→ What to work on
Every entry below is to be copied exactly, with nothing omitted.

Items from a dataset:
-.-.-

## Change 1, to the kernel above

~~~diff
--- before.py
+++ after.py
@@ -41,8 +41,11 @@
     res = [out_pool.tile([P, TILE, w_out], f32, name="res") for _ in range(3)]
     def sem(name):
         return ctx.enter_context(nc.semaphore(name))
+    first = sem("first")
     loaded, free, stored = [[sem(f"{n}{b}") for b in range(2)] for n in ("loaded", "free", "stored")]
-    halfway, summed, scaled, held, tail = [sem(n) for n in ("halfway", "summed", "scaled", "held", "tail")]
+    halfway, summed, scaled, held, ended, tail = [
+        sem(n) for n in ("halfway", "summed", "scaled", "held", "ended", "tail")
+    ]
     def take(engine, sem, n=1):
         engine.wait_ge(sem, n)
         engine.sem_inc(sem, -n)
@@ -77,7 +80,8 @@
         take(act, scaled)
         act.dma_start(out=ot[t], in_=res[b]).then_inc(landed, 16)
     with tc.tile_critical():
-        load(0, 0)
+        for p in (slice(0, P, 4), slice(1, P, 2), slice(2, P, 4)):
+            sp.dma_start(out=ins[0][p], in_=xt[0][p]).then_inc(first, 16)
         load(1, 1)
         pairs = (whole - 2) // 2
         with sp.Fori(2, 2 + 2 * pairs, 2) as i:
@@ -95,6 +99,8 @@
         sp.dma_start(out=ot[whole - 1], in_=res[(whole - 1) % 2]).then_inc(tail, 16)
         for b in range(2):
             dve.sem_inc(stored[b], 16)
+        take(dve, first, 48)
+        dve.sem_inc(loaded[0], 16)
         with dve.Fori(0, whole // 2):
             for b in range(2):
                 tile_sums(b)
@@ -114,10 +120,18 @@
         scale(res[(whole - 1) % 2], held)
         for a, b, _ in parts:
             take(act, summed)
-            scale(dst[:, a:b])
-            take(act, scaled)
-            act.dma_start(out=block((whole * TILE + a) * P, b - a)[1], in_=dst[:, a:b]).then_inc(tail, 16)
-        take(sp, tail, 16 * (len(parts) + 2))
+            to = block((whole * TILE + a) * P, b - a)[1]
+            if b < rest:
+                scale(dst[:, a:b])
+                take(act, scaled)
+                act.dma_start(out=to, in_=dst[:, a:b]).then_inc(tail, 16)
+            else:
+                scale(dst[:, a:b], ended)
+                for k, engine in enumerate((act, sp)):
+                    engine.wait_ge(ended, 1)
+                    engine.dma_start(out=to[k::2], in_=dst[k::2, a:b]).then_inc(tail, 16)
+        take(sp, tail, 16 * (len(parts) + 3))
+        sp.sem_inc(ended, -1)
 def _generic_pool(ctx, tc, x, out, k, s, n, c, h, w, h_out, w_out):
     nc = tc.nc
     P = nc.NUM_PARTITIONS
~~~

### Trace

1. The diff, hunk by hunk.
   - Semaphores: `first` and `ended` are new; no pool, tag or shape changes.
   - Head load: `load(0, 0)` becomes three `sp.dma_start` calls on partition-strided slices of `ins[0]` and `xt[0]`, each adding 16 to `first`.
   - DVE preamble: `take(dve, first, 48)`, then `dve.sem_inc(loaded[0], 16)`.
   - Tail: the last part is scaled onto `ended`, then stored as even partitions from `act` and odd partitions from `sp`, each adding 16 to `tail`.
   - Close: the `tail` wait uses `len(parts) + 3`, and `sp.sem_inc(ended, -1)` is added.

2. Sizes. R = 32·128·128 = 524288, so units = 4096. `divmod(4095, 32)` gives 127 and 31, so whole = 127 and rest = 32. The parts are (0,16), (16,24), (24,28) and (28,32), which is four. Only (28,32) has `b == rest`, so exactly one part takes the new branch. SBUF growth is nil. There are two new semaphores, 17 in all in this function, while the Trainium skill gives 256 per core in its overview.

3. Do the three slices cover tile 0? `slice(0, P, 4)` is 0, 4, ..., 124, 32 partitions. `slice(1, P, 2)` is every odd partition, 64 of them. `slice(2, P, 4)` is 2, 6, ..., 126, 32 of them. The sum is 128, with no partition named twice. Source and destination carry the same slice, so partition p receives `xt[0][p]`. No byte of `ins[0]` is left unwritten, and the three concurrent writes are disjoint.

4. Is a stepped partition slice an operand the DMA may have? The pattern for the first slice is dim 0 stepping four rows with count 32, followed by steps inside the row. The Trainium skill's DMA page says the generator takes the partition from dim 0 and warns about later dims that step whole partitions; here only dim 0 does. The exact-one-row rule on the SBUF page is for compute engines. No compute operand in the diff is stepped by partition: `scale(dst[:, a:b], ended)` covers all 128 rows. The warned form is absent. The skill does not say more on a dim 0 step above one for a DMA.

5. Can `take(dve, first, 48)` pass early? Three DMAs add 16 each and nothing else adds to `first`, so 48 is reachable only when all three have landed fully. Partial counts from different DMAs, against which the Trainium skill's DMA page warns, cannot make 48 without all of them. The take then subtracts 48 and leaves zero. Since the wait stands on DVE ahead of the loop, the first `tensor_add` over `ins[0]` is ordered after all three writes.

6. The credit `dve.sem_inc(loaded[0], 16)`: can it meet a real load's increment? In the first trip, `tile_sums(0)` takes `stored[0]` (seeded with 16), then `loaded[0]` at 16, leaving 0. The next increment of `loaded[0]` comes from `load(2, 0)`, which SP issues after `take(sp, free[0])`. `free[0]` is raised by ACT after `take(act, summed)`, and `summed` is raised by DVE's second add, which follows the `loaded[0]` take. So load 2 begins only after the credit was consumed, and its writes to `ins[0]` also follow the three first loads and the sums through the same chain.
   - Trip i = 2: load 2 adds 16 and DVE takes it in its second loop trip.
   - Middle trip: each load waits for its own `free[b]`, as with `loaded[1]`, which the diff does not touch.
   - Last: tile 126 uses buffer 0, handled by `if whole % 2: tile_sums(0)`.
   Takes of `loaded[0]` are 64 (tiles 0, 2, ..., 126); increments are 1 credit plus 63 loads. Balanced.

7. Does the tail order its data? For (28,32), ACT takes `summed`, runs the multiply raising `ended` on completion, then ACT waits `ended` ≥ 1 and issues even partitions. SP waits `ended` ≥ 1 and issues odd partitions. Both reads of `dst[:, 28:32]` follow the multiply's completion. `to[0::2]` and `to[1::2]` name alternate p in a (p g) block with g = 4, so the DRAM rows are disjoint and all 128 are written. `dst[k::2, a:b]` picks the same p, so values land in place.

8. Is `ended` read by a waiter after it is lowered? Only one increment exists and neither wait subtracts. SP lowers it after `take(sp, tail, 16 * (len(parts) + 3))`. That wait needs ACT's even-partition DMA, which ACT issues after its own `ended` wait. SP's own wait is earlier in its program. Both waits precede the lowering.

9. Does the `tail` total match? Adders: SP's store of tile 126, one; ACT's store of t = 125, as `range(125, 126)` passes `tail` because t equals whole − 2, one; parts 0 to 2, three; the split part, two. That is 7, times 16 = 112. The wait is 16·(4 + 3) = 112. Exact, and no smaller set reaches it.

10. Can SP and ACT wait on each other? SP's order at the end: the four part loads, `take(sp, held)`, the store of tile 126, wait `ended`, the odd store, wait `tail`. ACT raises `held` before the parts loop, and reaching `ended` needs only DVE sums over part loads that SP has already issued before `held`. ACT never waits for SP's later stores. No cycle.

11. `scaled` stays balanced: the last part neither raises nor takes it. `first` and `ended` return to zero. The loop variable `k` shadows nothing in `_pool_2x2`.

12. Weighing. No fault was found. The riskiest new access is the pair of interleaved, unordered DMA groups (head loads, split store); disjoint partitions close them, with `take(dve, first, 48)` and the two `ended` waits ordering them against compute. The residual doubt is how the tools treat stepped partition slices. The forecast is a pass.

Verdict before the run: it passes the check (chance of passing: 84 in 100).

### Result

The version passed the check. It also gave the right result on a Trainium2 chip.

-.-.-

→ Reply to the exercise
## Change 1, to the kernel above

~~~diff
--- before.py
+++ after.py
@@ -41,8 +41,11 @@
     res = [out_pool.tile([P, TILE, w_out], f32, name="res") for _ in range(3)]
     def sem(name):
         return ctx.enter_context(nc.semaphore(name))
+    first = sem("first")
     loaded, free, stored = [[sem(f"{n}{b}") for b in range(2)] for n in ("loaded", "free", "stored")]
-    halfway, summed, scaled, held, tail = [sem(n) for n in ("halfway", "summed", "scaled", "held", "tail")]
+    halfway, summed, scaled, held, ended, tail = [
+        sem(n) for n in ("halfway", "summed", "scaled", "held", "ended", "tail")
+    ]
     def take(engine, sem, n=1):
         engine.wait_ge(sem, n)
         engine.sem_inc(sem, -n)
@@ -77,7 +80,8 @@
         take(act, scaled)
         act.dma_start(out=ot[t], in_=res[b]).then_inc(landed, 16)
     with tc.tile_critical():
-        load(0, 0)
+        for p in (slice(0, P, 4), slice(1, P, 2), slice(2, P, 4)):
+            sp.dma_start(out=ins[0][p], in_=xt[0][p]).then_inc(first, 16)
         load(1, 1)
         pairs = (whole - 2) // 2
         with sp.Fori(2, 2 + 2 * pairs, 2) as i:
@@ -95,6 +99,8 @@
         sp.dma_start(out=ot[whole - 1], in_=res[(whole - 1) % 2]).then_inc(tail, 16)
         for b in range(2):
             dve.sem_inc(stored[b], 16)
+        take(dve, first, 48)
+        dve.sem_inc(loaded[0], 16)
         with dve.Fori(0, whole // 2):
             for b in range(2):
                 tile_sums(b)
@@ -114,10 +120,18 @@
         scale(res[(whole - 1) % 2], held)
         for a, b, _ in parts:
             take(act, summed)
-            scale(dst[:, a:b])
-            take(act, scaled)
-            act.dma_start(out=block((whole * TILE + a) * P, b - a)[1], in_=dst[:, a:b]).then_inc(tail, 16)
-        take(sp, tail, 16 * (len(parts) + 2))
+            to = block((whole * TILE + a) * P, b - a)[1]
+            if b < rest:
+                scale(dst[:, a:b])
+                take(act, scaled)
+                act.dma_start(out=to, in_=dst[:, a:b]).then_inc(tail, 16)
+            else:
+                scale(dst[:, a:b], ended)
+                for k, engine in enumerate((act, sp)):
+                    engine.wait_ge(ended, 1)
+                    engine.dma_start(out=to[k::2], in_=dst[k::2, a:b]).then_inc(tail, 16)
+        take(sp, tail, 16 * (len(parts) + 3))
+        sp.sem_inc(ended, -1)
 def _generic_pool(ctx, tc, x, out, k, s, n, c, h, w, h_out, w_out):
     nc = tc.nc
     P = nc.NUM_PARTITIONS
~~~

### Trace

1. The diff, hunk by hunk.
   - Semaphores: `first` and `ended` are new; no pool, tag or shape changes.
   - Head load: `load(0, 0)` becomes three `sp.dma_start` calls on partition-strided slices of `ins[0]` and `xt[0]`, each adding 16 to `first`.
   - DVE preamble: `take(dve, first, 48)`, then `dve.sem_inc(loaded[0], 16)`.
   - Tail: the last part is scaled onto `ended`, then stored as even partitions from `act` and odd partitions from `sp`, each adding 16 to `tail`.
   - Close: the `tail` wait uses `len(parts) + 3`, and `sp.sem_inc(ended, -1)` is added.

2. Sizes. R = 32·128·128 = 524288, so units = 4096. `divmod(4095, 32)` gives 127 and 31, so whole = 127 and rest = 32. The parts are (0,16), (16,24), (24,28) and (28,32), which is four. Only (28,32) has `b == rest`, so exactly one part takes the new branch. SBUF growth is nil. There are two new semaphores, 17 in all in this function, while the Trainium skill gives 256 per core in its overview.

3. Do the three slices cover tile 0? `slice(0, P, 4)` is 0, 4, ..., 124, 32 partitions. `slice(1, P, 2)` is every odd partition, 64 of them. `slice(2, P, 4)` is 2, 6, ..., 126, 32 of them. The sum is 128, with no partition named twice. Source and destination carry the same slice, so partition p receives `xt[0][p]`. No byte of `ins[0]` is left unwritten, and the three concurrent writes are disjoint.

4. Is a stepped partition slice an operand the DMA may have? The pattern for the first slice is dim 0 stepping four rows with count 32, followed by steps inside the row. The Trainium skill's DMA page says the generator takes the partition from dim 0 and warns about later dims that step whole partitions; here only dim 0 does. The exact-one-row rule on the SBUF page is for compute engines. No compute operand in the diff is stepped by partition: `scale(dst[:, a:b], ended)` covers all 128 rows. The warned form is absent. The skill does not say more on a dim 0 step above one for a DMA.

5. Can `take(dve, first, 48)` pass early? Three DMAs add 16 each and nothing else adds to `first`, so 48 is reachable only when all three have landed fully. Partial counts from different DMAs, against which the Trainium skill's DMA page warns, cannot make 48 without all of them. The take then subtracts 48 and leaves zero. Since the wait stands on DVE ahead of the loop, the first `tensor_add` over `ins[0]` is ordered after all three writes.

6. The credit `dve.sem_inc(loaded[0], 16)`: can it meet a real load's increment? In the first trip, `tile_sums(0)` takes `stored[0]` (seeded with 16), then `loaded[0]` at 16, leaving 0. The next increment of `loaded[0]` comes from `load(2, 0)`, which SP issues after `take(sp, free[0])`. `free[0]` is raised by ACT after `take(act, summed)`, and `summed` is raised by DVE's second add, which follows the `loaded[0]` take. So load 2 begins only after the credit was consumed, and its writes to `ins[0]` also follow the three first loads and the sums through the same chain.
   - Trip i = 2: load 2 adds 16 and DVE takes it in its second loop trip.
   - Middle trip: each load waits for its own `free[b]`, as with `loaded[1]`, which the diff does not touch.
   - Last: tile 126 uses buffer 0, handled by `if whole % 2: tile_sums(0)`.
   Takes of `loaded[0]` are 64 (tiles 0, 2, ..., 126); increments are 1 credit plus 63 loads. Balanced.

7. Does the tail order its data? For (28,32), ACT takes `summed`, runs the multiply raising `ended` on completion, then ACT waits `ended` ≥ 1 and issues even partitions. SP waits `ended` ≥ 1 and issues odd partitions. Both reads of `dst[:, 28:32]` follow the multiply's completion. `to[0::2]` and `to[1::2]` name alternate p in a (p g) block with g = 4, so the DRAM rows are disjoint and all 128 are written. `dst[k::2, a:b]` picks the same p, so values land in place.

8. Is `ended` read by a waiter after it is lowered? Only one increment exists and neither wait subtracts. SP lowers it after `take(sp, tail, 16 * (len(parts) + 3))`. That wait needs ACT's even-partition DMA, which ACT issues after its own `ended` wait. SP's own wait is earlier in its program. Both waits precede the lowering.

9. Does the `tail` total match? Adders: SP's store of tile 126, one; ACT's store of t = 125, as `range(125, 126)` passes `tail` because t equals whole − 2, one; parts 0 to 2, three; the split part, two. That is 7, times 16 = 112. The wait is 16·(4 + 3) = 112. Exact, and no smaller set reaches it.

10. Can SP and ACT wait on each other? SP's order at the end: the four part loads, `take(sp, held)`, the store of tile 126, wait `ended`, the odd store, wait `tail`. ACT raises `held` before the parts loop, and reaching `ended` needs only DVE sums over part loads that SP has already issued before `held`. ACT never waits for SP's later stores. No cycle.

11. `scaled` stays balanced: the last part neither raises nor takes it. `first` and `ended` return to zero. The loop variable `k` shadows nothing in `_pool_2x2`.

12. Weighing. No fault was found. The riskiest new access is the pair of interleaved, unordered DMA groups (head loads, split store); disjoint partitions close them, with `take(dve, first, 48)` and the two `ended` waits ordering them against compute. The residual doubt is how the tools treat stepped partition slices. The forecast is a pass.

Verdict before the run: it passes the check (chance of passing: 84 in 100).

### Result

The version passed the check. It also gave the right result on a Trainium2 chip.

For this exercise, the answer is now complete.